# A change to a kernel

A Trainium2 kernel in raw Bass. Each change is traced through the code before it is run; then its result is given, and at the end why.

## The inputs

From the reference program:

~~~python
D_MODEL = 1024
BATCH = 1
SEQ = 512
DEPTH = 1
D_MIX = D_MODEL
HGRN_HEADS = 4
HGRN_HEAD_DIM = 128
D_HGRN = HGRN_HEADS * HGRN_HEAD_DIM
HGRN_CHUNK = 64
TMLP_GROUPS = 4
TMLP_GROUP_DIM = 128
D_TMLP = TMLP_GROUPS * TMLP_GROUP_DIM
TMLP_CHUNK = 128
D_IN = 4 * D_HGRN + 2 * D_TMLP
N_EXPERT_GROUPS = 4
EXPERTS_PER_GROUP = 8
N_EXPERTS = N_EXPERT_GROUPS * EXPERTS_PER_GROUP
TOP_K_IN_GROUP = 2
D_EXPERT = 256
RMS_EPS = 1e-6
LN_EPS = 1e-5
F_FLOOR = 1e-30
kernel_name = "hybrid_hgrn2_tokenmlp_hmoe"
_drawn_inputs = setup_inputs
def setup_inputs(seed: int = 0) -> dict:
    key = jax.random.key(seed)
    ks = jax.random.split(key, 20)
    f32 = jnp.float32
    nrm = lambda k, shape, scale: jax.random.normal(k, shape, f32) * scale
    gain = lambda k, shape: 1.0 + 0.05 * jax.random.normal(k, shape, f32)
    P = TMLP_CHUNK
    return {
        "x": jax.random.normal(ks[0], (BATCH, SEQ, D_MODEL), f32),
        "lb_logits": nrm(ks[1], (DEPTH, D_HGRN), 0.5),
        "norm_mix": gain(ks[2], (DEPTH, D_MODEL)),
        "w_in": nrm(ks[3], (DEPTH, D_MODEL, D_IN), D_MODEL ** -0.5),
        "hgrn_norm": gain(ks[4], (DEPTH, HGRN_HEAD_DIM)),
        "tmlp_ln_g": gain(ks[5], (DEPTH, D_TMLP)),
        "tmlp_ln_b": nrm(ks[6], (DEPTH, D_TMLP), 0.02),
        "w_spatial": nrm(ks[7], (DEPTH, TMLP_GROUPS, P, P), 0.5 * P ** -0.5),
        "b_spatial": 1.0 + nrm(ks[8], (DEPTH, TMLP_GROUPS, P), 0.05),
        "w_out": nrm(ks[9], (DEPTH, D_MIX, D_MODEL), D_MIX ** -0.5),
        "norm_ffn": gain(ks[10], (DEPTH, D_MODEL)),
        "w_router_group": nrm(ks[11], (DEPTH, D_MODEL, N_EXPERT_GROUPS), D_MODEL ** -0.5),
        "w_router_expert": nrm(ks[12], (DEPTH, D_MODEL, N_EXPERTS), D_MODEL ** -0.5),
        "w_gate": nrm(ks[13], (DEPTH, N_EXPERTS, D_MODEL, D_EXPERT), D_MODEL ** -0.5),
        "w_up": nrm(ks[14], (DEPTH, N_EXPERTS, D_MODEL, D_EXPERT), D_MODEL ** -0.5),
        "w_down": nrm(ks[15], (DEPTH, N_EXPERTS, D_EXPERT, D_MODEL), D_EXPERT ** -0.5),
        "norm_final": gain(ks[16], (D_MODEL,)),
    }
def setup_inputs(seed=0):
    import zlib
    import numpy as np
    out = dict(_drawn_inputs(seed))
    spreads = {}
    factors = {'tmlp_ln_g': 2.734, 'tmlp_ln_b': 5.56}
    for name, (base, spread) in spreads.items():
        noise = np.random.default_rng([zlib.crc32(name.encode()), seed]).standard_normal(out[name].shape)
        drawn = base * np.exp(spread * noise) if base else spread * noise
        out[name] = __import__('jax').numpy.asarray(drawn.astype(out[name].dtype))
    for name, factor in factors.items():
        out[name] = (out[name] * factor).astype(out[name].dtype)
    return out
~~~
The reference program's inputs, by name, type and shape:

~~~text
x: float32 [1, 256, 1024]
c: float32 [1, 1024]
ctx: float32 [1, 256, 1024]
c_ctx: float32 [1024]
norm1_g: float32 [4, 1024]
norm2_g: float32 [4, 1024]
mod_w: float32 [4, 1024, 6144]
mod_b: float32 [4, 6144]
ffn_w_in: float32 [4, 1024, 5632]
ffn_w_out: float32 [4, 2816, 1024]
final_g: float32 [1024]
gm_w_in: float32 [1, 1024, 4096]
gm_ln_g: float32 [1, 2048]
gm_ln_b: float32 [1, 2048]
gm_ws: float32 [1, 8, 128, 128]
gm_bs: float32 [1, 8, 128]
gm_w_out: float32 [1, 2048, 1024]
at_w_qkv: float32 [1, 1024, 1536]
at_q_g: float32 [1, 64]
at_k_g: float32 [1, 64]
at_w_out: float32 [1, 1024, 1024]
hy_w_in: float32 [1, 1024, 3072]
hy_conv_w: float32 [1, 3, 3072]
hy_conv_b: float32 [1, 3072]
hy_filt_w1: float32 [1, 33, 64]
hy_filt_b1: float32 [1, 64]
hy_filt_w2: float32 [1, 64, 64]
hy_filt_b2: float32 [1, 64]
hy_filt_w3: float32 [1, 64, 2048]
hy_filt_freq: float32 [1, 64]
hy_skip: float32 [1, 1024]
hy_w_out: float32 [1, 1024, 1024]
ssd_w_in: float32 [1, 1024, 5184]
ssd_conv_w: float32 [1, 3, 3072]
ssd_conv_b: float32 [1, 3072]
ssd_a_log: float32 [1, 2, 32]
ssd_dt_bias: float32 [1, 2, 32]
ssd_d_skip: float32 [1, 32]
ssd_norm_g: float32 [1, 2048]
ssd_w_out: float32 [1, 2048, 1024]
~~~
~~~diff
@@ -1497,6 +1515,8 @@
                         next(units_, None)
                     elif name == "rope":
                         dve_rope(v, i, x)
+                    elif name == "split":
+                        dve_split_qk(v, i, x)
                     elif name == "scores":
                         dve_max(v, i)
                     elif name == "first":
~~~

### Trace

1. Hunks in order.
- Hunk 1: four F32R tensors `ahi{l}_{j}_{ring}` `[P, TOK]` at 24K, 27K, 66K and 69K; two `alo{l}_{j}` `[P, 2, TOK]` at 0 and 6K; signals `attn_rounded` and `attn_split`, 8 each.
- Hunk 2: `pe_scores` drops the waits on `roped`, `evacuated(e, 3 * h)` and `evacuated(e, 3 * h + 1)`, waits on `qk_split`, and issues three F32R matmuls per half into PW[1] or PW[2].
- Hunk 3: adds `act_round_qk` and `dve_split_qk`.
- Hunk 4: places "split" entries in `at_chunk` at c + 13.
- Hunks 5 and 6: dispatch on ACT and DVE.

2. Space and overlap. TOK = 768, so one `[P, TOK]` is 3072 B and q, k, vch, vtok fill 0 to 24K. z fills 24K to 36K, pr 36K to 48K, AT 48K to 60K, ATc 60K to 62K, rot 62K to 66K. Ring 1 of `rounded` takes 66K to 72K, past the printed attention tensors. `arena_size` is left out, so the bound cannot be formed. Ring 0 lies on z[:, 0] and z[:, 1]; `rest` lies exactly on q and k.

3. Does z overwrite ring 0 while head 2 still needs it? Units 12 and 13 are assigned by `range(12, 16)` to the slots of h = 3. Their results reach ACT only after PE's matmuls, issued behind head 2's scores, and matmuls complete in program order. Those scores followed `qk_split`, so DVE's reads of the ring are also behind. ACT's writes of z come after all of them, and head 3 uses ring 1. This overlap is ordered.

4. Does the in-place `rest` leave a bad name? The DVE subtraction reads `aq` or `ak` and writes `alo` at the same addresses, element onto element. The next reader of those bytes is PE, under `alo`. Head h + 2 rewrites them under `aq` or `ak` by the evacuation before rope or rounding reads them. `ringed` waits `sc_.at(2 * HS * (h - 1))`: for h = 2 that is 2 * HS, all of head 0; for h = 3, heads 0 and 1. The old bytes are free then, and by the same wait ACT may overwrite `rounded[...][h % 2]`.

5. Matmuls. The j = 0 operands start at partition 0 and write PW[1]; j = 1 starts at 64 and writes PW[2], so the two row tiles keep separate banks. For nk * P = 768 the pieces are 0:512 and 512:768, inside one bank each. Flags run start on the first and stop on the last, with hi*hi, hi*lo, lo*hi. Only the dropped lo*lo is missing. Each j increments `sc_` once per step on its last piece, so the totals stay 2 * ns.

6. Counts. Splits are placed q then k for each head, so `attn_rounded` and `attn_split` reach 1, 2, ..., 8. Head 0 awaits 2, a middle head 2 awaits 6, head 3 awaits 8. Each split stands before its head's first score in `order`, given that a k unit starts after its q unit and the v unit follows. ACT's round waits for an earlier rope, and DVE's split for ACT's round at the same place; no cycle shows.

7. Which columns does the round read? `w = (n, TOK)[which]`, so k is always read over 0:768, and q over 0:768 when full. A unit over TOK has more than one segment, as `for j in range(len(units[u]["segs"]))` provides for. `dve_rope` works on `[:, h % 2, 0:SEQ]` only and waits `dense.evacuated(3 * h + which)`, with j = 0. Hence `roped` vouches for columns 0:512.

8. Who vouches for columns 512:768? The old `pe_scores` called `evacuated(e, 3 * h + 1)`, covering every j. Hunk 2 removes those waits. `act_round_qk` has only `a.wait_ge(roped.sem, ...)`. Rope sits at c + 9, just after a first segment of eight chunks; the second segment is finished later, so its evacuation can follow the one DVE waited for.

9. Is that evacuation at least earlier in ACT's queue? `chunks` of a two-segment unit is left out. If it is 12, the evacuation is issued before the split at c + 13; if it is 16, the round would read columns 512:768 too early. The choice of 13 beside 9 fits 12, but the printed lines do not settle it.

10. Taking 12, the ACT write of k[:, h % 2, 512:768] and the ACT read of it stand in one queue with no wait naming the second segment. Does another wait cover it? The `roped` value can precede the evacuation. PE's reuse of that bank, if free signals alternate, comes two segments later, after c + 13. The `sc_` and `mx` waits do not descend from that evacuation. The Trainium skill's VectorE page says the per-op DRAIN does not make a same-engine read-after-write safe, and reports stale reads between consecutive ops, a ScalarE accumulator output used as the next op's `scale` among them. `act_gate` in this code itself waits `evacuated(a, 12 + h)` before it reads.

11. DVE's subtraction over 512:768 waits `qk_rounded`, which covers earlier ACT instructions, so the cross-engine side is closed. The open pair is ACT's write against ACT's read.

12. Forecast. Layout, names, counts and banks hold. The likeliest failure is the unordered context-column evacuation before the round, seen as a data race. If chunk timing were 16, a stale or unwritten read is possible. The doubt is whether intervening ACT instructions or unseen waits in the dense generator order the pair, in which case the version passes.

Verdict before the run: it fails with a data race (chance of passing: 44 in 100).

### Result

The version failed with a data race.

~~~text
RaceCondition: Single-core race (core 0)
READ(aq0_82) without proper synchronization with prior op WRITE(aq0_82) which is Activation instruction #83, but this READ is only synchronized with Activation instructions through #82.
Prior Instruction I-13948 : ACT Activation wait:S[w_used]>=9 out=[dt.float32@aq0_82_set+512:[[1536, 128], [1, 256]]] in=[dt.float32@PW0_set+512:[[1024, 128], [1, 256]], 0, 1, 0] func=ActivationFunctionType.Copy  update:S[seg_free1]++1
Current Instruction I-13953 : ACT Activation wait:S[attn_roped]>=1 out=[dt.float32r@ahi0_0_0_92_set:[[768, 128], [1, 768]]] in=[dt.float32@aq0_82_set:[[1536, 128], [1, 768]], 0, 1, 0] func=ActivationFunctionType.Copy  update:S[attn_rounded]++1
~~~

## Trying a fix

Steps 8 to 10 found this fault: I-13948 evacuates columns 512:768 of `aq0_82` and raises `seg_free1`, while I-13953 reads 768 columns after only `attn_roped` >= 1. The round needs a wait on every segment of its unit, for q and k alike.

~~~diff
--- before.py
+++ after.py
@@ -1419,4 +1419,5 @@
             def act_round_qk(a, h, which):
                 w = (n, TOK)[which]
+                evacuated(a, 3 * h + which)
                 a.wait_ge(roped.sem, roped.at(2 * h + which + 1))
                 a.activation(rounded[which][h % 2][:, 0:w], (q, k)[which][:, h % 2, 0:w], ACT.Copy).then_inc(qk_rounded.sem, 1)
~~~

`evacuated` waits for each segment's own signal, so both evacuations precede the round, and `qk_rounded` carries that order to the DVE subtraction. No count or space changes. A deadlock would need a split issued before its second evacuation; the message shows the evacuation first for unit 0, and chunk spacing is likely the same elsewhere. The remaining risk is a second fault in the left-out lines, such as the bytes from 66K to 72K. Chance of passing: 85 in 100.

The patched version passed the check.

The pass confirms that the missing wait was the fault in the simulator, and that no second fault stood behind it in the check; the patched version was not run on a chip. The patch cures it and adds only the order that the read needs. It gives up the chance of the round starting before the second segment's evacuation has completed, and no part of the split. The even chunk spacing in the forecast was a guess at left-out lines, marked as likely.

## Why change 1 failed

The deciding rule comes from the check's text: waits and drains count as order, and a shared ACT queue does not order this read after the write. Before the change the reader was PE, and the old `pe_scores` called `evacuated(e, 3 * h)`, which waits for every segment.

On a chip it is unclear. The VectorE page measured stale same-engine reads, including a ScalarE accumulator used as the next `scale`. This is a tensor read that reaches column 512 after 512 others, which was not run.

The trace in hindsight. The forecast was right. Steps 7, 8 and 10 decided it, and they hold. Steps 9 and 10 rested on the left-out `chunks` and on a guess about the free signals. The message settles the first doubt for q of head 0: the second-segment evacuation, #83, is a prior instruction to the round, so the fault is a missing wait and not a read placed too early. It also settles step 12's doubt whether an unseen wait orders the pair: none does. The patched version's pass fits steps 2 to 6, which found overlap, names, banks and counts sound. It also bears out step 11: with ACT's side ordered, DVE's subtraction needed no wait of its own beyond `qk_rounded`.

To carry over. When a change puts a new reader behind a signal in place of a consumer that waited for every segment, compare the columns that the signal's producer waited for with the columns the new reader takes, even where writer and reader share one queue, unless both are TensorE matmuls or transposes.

....

### BRIEF
Within the preceding material, tally each line that holds the word "tensors". Write down only the total.

### EXERCISE RESULT
2